Exactly as they appear below, repeat the lines from the one with "The version failed with a data race." through the one with "Prior Instruction I-14269", and no others.
++++++++
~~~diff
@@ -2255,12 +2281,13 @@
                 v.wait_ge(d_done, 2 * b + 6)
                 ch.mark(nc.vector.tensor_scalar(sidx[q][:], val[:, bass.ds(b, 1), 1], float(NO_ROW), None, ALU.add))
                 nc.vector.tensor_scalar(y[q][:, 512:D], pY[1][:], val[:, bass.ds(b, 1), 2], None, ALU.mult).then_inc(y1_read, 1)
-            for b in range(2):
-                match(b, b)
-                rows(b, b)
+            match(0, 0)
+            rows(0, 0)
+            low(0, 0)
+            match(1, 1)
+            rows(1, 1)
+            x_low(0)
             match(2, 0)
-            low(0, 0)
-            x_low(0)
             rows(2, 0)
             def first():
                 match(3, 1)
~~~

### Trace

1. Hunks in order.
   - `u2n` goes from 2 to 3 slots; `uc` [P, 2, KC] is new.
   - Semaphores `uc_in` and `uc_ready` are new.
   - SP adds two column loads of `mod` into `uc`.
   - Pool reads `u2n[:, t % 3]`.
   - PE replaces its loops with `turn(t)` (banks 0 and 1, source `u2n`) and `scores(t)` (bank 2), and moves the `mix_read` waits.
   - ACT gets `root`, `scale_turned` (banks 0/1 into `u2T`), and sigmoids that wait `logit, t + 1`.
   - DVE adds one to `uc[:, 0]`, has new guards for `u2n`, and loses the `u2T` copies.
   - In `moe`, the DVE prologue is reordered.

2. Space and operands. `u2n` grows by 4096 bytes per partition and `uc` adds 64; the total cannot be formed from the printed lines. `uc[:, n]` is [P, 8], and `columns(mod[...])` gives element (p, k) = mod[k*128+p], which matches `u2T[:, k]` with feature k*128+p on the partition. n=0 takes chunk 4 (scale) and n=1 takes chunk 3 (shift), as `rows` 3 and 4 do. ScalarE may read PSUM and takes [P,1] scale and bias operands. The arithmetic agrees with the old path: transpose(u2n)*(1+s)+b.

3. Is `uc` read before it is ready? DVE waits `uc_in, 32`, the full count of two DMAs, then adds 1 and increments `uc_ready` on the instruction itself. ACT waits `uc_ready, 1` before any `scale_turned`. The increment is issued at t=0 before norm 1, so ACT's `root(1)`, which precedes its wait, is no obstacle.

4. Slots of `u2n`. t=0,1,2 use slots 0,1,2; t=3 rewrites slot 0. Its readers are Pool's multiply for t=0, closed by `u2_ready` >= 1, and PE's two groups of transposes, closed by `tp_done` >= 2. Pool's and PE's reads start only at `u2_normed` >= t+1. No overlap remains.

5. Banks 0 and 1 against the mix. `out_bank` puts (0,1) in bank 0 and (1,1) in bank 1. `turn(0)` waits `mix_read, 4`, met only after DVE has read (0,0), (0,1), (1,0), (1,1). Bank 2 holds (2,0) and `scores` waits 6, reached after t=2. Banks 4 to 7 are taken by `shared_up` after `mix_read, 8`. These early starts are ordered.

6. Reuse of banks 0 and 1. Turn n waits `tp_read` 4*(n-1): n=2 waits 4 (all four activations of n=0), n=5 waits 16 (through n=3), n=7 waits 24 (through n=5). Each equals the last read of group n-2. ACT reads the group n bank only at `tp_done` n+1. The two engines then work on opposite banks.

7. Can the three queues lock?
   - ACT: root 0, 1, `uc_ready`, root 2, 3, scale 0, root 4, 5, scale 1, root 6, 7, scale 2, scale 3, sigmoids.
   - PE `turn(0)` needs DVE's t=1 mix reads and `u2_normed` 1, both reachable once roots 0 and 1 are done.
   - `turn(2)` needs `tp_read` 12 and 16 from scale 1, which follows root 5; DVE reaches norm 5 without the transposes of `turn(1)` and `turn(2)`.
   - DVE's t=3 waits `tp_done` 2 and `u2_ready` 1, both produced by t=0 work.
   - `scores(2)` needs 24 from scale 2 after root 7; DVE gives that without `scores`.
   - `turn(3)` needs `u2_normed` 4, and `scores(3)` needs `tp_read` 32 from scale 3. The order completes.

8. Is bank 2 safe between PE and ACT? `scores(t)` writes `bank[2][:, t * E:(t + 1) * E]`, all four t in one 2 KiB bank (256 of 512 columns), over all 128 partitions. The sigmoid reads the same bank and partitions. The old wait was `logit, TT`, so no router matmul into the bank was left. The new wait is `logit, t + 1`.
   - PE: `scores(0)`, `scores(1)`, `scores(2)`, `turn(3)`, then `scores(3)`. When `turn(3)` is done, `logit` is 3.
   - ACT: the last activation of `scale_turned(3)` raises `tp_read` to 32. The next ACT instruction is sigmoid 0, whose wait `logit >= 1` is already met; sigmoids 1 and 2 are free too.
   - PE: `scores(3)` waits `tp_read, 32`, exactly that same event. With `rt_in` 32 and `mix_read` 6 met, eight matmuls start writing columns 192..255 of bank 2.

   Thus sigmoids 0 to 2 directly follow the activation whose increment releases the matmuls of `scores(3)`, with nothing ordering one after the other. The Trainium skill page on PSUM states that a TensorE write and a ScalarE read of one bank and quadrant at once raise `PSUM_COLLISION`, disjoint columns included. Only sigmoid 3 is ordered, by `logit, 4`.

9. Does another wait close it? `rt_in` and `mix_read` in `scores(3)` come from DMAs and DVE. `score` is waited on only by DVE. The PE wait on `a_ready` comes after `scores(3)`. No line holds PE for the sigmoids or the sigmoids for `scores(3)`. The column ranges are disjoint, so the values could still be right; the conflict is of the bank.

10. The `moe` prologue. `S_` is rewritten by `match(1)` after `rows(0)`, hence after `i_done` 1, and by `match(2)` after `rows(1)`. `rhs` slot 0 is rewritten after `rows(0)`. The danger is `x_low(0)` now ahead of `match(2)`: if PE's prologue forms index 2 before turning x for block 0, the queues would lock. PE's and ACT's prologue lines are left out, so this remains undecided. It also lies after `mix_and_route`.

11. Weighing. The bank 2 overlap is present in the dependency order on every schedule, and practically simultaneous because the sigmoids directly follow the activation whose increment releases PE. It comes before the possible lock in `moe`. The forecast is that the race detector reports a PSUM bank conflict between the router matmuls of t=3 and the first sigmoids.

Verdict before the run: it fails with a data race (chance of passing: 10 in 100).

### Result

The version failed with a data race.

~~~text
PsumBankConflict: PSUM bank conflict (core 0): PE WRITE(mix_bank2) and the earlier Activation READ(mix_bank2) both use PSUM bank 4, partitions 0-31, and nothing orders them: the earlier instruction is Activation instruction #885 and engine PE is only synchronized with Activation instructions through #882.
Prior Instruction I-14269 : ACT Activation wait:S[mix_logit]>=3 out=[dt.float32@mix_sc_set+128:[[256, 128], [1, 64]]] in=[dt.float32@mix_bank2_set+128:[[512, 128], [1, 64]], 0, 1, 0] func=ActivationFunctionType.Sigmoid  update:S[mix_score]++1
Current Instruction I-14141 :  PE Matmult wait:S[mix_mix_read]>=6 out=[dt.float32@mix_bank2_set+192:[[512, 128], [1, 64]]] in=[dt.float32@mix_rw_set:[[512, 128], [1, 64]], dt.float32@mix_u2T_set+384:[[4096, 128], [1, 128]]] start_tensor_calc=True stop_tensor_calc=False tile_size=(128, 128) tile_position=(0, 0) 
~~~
++++++++
Answer to this exercise:
The version failed with a data race.

~~~text
PsumBankConflict: PSUM bank conflict (core 0): PE WRITE(mix_bank2) and the earlier Activation READ(mix_bank2) both use PSUM bank 4, partitions 0-31, and nothing orders them: the earlier instruction is Activation instruction #885 and engine PE is only synchronized with Activation instructions through #882.
Prior Instruction I-14269 : ACT Activation wait:S[mix_logit]>=3 out=[dt.float32@mix_sc_set+128:[[256, 128], [1, 64]]] in=[dt.float32@mix_bank2_set+128:[[512, 128], [1, 64]], 0, 1, 0] func=ActivationFunctionType.Sigmoid  update:S[mix_score]++1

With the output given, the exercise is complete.